:: RECORDS TO PROCESS ::
· · · ·

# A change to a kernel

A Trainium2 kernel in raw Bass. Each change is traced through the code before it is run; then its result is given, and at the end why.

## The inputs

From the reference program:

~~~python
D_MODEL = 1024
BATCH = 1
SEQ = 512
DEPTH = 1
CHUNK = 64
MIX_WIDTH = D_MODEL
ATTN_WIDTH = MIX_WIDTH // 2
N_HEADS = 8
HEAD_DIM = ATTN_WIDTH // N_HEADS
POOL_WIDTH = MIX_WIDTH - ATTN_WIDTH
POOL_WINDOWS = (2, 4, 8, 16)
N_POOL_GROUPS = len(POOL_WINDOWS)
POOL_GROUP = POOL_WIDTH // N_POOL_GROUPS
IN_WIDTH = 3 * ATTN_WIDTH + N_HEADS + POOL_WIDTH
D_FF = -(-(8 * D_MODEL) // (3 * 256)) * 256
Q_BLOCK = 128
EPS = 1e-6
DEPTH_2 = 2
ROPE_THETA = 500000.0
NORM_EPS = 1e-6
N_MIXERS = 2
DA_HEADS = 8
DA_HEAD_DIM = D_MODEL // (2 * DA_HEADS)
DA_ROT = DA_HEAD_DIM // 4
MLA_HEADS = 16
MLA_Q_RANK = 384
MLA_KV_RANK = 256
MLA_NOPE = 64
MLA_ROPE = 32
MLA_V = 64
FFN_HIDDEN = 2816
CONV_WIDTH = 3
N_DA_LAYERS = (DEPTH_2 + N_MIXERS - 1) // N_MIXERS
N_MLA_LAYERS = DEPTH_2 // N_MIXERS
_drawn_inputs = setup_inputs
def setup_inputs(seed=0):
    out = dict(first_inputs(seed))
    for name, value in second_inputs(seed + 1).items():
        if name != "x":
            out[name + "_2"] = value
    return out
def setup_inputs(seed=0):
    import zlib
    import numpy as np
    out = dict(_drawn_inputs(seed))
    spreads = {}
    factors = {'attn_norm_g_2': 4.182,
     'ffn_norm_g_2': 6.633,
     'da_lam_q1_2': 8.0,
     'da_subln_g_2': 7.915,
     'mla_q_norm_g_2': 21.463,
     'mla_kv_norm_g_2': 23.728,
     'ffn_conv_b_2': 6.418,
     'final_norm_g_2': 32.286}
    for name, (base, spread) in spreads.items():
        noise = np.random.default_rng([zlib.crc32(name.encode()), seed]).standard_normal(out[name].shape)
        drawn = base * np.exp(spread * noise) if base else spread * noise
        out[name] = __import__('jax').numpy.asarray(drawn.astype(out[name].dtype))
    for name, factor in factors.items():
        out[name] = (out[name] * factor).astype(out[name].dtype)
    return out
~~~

· · · ·

Lines with the string "seed": say how many appear in the entries above, giving the number alone.

6